─── Source material

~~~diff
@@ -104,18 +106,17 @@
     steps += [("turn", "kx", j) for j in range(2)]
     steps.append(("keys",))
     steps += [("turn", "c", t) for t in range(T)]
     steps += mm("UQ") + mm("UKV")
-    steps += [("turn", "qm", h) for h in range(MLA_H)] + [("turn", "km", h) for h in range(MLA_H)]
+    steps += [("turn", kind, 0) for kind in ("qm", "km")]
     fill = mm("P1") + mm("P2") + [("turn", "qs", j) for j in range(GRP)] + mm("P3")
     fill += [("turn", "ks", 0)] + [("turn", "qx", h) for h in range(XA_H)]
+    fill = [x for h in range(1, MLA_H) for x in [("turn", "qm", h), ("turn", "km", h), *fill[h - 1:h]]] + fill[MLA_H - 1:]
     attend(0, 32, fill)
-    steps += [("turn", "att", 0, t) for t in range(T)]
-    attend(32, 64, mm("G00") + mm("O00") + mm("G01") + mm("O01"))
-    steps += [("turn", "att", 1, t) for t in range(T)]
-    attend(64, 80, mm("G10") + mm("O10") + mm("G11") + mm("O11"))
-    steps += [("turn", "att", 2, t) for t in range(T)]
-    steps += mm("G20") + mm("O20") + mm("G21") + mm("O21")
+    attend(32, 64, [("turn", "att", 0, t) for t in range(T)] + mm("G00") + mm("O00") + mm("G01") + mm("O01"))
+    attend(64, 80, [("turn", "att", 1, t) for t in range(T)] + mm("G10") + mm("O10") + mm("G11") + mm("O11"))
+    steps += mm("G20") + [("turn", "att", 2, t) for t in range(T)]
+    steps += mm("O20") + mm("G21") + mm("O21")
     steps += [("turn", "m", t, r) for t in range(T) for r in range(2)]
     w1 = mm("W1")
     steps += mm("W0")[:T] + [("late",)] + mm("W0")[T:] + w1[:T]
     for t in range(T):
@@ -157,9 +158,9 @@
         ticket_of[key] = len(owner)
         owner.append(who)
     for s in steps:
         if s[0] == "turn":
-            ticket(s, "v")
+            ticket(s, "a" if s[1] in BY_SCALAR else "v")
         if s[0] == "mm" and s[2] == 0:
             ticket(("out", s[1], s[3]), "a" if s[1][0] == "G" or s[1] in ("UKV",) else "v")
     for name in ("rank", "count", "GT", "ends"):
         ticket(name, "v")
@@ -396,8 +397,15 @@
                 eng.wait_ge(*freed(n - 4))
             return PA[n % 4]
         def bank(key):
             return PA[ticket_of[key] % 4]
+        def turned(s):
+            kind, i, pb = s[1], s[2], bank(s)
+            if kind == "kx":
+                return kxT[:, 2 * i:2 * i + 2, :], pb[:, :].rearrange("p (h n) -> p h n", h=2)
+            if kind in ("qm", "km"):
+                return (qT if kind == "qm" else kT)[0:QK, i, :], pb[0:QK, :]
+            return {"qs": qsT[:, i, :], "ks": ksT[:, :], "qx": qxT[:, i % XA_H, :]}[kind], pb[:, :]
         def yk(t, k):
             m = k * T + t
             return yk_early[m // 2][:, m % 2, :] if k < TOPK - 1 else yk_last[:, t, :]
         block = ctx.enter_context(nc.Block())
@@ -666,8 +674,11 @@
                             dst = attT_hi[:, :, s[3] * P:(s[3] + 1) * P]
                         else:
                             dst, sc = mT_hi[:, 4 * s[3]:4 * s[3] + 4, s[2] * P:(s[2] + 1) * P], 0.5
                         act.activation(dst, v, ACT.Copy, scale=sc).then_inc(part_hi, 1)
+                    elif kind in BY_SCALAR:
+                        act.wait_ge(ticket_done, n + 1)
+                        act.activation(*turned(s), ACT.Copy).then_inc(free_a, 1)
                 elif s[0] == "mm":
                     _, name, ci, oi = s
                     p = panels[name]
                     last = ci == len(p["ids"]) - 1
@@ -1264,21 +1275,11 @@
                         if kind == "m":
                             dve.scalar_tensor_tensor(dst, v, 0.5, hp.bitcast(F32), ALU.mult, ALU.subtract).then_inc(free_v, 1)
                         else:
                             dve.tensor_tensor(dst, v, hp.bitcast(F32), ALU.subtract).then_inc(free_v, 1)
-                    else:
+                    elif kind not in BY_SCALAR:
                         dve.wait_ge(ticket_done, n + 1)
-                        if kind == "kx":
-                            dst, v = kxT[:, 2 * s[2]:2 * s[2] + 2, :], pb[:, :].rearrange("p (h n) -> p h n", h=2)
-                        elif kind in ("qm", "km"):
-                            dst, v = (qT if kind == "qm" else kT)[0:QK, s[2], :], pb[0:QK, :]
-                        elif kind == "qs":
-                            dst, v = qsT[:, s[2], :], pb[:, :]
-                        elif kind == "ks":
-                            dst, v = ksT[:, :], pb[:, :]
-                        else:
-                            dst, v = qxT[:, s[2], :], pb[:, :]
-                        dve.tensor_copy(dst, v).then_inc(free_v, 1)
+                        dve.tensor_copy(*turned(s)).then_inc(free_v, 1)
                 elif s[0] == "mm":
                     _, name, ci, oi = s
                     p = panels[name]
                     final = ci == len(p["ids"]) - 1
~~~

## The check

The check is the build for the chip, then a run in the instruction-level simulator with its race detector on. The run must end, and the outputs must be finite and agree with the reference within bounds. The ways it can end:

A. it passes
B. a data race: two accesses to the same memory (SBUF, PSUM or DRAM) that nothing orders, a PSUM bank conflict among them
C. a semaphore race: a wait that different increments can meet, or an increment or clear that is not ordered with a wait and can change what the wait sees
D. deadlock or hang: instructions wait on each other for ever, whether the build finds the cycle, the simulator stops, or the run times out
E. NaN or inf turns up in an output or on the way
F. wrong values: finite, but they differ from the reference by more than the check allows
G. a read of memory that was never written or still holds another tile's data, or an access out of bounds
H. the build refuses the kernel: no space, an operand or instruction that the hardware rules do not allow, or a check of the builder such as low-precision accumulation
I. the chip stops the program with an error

──────

#### Activity
Identify every line above with the string "elif" in it. Copy those lines.

#### Exercise solution
+                    elif kind in BY_SCALAR:
                 elif s[0] == "mm":
+                    elif kind not in BY_SCALAR:
-                        elif kind in ("qm", "km"):
-                        elif kind == "qs":
-                        elif kind == "ks":
                 elif s[0] == "mm":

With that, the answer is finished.